▸ What is being asked
Go through the records and copy each line where the word "leaves" occurs.
Segment Start: Material provided
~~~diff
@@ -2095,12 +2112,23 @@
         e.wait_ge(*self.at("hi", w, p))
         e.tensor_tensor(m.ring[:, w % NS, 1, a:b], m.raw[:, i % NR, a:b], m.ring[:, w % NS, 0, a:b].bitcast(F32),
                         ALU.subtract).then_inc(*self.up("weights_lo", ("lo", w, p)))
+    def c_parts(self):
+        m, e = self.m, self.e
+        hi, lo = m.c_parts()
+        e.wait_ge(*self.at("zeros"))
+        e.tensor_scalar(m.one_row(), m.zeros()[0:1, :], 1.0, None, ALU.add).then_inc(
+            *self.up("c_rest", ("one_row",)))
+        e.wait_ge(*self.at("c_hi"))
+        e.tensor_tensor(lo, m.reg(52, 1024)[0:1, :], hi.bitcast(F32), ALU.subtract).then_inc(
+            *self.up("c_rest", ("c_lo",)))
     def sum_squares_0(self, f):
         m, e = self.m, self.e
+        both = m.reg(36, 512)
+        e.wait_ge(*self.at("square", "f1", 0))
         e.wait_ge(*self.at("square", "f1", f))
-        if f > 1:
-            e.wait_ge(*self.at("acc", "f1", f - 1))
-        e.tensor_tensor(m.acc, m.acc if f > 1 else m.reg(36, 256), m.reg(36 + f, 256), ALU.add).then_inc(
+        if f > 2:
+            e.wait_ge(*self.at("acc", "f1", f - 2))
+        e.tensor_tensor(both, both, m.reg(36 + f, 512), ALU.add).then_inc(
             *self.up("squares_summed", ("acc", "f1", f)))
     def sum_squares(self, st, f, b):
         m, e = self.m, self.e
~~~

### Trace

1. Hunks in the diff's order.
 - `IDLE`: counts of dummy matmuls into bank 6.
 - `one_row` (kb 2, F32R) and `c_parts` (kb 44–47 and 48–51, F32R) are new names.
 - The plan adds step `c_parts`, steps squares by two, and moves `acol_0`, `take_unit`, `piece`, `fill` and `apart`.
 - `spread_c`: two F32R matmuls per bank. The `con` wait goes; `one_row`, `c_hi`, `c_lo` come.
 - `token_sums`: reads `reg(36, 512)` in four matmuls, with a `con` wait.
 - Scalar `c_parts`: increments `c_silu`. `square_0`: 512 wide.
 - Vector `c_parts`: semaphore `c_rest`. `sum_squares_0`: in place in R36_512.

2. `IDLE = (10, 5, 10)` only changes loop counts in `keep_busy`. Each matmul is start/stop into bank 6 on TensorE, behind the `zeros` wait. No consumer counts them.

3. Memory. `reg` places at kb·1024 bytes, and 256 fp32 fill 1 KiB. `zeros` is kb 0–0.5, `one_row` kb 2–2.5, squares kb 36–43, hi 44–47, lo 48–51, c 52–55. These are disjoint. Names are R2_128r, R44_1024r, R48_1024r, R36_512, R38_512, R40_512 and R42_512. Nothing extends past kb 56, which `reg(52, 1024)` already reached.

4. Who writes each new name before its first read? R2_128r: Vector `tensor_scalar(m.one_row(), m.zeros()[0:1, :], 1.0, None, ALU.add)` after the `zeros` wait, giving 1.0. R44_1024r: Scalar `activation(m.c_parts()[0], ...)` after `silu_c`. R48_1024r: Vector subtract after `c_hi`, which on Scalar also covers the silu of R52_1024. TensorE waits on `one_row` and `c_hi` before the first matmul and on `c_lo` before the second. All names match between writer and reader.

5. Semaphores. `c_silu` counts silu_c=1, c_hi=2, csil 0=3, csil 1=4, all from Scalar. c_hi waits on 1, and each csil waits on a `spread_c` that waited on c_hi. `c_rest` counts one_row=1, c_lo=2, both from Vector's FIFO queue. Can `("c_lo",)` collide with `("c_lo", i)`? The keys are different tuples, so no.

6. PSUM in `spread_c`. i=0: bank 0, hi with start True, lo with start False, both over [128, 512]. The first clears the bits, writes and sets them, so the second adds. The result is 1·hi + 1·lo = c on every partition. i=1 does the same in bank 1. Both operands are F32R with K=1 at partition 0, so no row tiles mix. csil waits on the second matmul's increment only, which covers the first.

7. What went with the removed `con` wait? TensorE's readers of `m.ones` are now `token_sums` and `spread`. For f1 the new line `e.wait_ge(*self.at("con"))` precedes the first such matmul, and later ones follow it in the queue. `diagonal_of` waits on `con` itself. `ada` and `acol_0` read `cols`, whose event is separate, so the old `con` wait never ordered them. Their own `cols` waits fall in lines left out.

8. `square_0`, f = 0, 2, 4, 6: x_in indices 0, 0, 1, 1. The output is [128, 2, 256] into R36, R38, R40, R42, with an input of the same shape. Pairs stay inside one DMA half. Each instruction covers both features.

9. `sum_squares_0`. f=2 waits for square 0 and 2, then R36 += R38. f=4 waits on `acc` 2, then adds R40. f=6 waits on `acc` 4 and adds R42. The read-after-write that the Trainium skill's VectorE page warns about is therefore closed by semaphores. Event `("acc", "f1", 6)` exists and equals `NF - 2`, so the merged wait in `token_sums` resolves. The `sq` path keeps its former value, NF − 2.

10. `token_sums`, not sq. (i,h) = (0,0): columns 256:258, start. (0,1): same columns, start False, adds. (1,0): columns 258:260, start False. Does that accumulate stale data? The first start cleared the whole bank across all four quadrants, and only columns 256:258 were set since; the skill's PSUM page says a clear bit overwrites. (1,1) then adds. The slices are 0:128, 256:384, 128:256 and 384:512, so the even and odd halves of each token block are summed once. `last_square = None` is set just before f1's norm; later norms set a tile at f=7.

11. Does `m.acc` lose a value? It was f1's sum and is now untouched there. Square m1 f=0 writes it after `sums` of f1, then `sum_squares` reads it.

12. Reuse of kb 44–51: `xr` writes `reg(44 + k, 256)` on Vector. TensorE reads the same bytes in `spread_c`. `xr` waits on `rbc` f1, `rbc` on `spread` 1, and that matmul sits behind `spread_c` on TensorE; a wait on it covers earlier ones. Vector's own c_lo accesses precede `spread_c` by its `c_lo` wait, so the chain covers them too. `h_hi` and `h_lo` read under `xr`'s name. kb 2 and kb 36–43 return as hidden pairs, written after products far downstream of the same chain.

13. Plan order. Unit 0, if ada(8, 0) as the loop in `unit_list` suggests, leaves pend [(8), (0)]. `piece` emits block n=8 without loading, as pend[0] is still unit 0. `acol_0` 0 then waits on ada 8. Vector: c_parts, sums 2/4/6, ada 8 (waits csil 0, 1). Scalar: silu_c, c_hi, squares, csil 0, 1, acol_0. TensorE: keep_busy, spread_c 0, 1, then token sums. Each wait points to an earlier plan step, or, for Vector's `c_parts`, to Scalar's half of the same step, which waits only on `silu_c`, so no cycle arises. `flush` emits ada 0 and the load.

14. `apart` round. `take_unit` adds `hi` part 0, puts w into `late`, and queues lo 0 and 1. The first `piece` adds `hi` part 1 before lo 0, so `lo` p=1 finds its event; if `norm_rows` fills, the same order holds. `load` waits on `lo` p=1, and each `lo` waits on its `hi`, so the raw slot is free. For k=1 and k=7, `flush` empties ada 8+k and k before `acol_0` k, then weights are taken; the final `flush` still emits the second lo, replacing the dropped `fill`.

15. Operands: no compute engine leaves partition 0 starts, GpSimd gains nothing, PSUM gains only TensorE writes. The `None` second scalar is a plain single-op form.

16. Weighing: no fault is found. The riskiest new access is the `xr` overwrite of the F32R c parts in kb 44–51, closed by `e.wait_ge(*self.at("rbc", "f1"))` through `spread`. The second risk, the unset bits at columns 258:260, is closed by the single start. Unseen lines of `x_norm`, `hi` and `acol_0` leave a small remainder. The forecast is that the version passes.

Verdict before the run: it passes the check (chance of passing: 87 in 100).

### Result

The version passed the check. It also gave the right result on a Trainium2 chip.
Segment End: Material provided
▸ Answer to this exercise
13. Plan order. Unit 0, if ada(8, 0) as the loop in `unit_list` suggests, leaves pend [(8), (0)]. `piece` emits block n=8 without loading, as pend[0] is still unit 0. `acol_0` 0 then waits on ada 8. Vector: c_parts, sums 2/4/6, ada 8 (waits csil 0, 1). Scalar: silu_c, c_hi, squares, csil 0, 1, acol_0. TensorE: keep_busy, spread_c 0, 1, then token sums. Each wait points to an earlier plan step, or, for Vector's `c_parts`, to Scalar's half of the same step, which waits only on `silu_c`, so no cycle arises. `flush` emits ada 0 and the load.
15. Operands: no compute engine leaves partition 0 starts, GpSimd gains nothing, PSUM gains only TensorE writes. The `None` second scalar is a plain single-op form.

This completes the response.